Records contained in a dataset
##########
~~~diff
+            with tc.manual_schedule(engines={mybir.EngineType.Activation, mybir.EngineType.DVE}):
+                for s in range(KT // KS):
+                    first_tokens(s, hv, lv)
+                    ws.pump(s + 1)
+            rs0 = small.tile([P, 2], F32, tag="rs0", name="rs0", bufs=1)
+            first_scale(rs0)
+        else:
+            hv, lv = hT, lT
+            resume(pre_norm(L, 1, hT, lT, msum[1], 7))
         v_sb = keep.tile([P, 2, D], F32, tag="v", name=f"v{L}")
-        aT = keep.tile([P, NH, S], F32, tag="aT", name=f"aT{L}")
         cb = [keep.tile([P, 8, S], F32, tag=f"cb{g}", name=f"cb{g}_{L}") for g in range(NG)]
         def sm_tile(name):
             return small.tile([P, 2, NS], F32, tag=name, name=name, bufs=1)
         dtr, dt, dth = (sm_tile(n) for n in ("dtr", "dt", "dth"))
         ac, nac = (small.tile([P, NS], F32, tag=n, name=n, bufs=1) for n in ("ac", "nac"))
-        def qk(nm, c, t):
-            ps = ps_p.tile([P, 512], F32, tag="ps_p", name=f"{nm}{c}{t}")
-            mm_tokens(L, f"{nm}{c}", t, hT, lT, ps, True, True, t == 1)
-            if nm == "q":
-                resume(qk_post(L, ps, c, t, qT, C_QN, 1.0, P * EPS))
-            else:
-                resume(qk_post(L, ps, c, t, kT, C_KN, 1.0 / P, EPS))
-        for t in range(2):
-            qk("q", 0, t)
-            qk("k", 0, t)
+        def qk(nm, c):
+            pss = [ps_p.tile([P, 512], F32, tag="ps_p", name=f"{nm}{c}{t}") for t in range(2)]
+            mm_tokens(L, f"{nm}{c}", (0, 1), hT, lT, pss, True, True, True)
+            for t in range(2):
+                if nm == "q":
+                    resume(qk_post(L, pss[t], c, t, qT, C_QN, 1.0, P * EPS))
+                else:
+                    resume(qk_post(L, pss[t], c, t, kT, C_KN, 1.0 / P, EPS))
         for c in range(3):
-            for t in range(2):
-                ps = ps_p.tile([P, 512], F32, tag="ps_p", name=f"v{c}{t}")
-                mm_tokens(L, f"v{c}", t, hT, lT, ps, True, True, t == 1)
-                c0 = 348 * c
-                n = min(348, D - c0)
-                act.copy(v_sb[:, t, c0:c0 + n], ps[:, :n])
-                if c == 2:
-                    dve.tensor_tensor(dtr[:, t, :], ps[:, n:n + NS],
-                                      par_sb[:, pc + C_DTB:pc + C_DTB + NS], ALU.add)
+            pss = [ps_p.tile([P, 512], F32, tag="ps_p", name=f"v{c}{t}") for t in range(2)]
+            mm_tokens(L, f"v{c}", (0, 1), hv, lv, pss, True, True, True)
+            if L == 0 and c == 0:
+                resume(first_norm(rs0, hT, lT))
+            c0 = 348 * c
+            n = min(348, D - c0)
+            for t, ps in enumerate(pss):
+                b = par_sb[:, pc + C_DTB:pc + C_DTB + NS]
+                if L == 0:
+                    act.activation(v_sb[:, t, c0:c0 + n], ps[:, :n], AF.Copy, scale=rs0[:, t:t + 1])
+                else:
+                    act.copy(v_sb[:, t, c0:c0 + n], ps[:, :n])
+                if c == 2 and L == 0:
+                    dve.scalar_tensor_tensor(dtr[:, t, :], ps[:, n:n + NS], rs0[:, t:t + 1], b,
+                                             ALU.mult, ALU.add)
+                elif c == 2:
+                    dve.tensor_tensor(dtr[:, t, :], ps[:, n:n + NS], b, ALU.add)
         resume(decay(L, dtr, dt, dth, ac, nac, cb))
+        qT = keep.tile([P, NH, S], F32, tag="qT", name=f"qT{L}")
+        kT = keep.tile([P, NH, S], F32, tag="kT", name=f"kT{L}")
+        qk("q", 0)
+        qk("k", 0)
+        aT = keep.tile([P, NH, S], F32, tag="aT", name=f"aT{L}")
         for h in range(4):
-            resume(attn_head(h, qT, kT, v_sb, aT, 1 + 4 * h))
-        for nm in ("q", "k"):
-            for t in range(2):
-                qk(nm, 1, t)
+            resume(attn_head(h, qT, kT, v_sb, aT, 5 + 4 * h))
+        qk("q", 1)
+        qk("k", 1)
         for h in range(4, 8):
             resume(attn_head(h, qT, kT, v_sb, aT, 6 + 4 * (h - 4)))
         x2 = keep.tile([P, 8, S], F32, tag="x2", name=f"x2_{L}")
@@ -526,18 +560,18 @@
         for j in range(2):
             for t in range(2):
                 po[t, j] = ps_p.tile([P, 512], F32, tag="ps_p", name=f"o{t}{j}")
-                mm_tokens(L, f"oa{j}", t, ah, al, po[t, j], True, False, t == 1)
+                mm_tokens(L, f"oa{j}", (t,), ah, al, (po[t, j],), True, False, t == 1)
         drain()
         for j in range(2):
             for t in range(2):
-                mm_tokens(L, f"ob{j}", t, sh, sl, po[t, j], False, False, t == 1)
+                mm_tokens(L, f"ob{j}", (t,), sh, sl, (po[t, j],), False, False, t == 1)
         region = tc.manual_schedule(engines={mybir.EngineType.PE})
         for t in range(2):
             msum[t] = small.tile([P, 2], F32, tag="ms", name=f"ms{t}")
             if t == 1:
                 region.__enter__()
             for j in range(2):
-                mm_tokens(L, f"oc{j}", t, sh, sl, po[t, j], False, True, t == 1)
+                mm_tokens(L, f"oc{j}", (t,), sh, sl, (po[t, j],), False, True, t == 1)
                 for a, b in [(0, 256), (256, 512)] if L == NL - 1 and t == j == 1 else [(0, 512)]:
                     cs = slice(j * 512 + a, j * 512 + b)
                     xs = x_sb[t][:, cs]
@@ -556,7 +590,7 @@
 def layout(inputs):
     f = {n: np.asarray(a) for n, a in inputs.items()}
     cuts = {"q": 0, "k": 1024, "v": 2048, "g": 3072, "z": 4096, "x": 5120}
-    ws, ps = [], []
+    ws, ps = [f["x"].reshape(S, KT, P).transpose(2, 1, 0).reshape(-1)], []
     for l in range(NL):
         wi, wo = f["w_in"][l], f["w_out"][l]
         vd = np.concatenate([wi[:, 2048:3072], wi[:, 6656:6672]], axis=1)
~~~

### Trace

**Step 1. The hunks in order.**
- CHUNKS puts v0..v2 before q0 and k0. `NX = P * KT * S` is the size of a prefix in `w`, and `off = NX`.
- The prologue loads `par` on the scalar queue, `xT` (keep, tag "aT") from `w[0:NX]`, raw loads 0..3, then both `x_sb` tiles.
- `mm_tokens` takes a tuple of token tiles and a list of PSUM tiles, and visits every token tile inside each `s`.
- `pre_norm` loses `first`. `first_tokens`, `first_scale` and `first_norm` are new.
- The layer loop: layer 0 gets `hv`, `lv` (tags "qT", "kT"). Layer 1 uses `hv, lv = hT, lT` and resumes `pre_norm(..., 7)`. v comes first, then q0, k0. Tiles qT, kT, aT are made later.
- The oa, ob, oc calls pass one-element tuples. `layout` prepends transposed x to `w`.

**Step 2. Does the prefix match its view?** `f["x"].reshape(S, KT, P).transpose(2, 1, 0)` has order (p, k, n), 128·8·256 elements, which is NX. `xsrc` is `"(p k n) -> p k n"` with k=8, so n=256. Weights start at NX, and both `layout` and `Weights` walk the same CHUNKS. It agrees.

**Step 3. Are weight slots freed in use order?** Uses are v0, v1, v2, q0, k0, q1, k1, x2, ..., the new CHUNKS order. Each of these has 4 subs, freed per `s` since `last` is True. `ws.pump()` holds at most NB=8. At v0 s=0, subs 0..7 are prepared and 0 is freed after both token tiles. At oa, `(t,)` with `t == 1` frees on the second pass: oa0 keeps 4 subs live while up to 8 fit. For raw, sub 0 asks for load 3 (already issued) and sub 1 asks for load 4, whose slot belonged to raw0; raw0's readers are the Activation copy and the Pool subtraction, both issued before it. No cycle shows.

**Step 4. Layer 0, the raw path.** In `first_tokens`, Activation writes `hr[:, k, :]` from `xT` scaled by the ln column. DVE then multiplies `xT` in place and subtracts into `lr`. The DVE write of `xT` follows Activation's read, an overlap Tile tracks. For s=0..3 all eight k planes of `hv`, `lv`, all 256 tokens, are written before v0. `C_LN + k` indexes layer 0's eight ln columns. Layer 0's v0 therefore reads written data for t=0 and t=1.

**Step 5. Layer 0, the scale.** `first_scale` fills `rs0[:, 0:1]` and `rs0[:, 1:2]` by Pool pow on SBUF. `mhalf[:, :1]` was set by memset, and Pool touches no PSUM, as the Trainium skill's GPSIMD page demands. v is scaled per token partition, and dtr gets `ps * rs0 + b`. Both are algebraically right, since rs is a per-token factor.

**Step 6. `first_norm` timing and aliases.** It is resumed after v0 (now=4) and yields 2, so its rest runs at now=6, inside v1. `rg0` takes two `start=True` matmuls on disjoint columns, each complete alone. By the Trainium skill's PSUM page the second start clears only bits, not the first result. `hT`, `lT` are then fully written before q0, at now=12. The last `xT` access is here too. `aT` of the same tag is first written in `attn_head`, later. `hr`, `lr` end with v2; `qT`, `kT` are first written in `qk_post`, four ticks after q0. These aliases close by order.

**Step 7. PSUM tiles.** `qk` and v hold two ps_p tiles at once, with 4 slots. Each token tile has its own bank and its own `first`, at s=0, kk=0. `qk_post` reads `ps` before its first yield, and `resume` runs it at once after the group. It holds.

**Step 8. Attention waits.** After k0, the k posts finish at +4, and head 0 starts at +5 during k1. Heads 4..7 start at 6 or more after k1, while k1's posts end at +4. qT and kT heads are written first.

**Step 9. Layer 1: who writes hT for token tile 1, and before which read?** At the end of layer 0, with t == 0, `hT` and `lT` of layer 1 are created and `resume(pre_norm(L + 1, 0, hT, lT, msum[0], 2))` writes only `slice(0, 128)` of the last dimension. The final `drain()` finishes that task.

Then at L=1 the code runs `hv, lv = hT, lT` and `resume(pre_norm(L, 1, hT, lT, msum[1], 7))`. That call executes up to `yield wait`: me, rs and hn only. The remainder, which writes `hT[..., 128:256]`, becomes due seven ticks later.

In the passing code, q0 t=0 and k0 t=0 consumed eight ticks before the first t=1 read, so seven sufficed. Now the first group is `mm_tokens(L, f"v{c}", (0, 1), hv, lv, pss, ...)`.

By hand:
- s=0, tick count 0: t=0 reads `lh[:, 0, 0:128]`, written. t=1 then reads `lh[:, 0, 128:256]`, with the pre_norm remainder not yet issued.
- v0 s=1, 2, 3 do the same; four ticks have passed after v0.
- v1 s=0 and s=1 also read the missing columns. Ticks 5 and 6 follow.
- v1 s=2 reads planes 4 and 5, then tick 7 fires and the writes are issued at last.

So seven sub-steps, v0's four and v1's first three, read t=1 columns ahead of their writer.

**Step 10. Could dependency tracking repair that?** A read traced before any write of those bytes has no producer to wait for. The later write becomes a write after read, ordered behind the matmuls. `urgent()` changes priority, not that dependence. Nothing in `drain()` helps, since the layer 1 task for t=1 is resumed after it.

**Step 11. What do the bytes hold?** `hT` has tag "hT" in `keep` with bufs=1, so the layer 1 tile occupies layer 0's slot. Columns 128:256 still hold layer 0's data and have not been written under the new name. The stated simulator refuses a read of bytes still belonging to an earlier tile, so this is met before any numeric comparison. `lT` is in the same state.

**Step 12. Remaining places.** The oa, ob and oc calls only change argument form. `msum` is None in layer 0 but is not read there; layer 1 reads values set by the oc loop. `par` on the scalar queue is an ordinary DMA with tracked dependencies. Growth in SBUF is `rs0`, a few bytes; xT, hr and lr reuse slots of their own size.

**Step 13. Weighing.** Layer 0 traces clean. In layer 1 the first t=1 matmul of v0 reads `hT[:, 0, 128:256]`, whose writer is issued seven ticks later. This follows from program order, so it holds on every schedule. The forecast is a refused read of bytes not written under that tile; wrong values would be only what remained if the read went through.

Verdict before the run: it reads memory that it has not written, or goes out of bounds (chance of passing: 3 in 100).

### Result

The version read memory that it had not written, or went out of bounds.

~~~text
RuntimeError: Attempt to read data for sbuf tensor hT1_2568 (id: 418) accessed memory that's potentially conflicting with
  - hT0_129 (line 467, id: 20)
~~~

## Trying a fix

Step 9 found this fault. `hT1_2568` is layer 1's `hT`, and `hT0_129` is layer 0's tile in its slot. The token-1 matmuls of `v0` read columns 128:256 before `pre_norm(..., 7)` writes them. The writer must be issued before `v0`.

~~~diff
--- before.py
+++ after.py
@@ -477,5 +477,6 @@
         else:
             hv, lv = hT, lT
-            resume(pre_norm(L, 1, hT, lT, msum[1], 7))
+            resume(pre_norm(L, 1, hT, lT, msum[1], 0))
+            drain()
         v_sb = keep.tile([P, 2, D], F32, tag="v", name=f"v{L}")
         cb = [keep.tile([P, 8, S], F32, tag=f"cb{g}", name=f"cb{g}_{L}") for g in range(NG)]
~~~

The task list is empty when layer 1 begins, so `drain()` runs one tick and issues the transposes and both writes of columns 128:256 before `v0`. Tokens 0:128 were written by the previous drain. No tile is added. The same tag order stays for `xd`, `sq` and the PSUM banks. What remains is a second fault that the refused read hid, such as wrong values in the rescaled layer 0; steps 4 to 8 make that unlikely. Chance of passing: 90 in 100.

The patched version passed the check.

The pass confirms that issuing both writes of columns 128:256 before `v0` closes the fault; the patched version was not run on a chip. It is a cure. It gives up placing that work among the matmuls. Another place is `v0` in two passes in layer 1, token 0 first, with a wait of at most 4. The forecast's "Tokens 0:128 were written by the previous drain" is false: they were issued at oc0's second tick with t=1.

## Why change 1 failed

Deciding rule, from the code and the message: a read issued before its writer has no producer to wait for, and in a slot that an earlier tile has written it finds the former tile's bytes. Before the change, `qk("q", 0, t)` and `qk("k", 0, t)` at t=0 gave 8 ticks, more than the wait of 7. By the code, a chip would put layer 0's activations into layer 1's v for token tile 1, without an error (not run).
##########
Your answer should be the lines above, from the line containing "- s=0, tick" up to and including the line containing "resumed after it.", reproduced exactly and with nothing else.

EXERCISE ANSWER:
- s=0, tick count 0: t=0 reads `lh[:, 0, 0:128]`, written. t=1 then reads `lh[:, 0, 128:256]`, with the pre_norm remainder not yet issued.
- v0 s=1, 2, 3 do the same; four ticks have passed after v0.
- v1 s=0 and s=1 also read the missing columns. Ticks 5 and 6 follow.
- v1 s=2 reads planes 4 and 5, then tick 7 fires and the writes are issued at last.

So seven sub-steps, v0's four and v1's first three, read t=1 columns ahead of their writer.

**Step 10. Could dependency tracking repair that?** A read traced before any write of those bytes has no producer to wait for. The later write becomes a write after read, ordered behind the matmuls. `urgent()` changes priority, not that dependence. Nothing in `drain()` helps, since the layer 1 task for t=1 is resumed after it.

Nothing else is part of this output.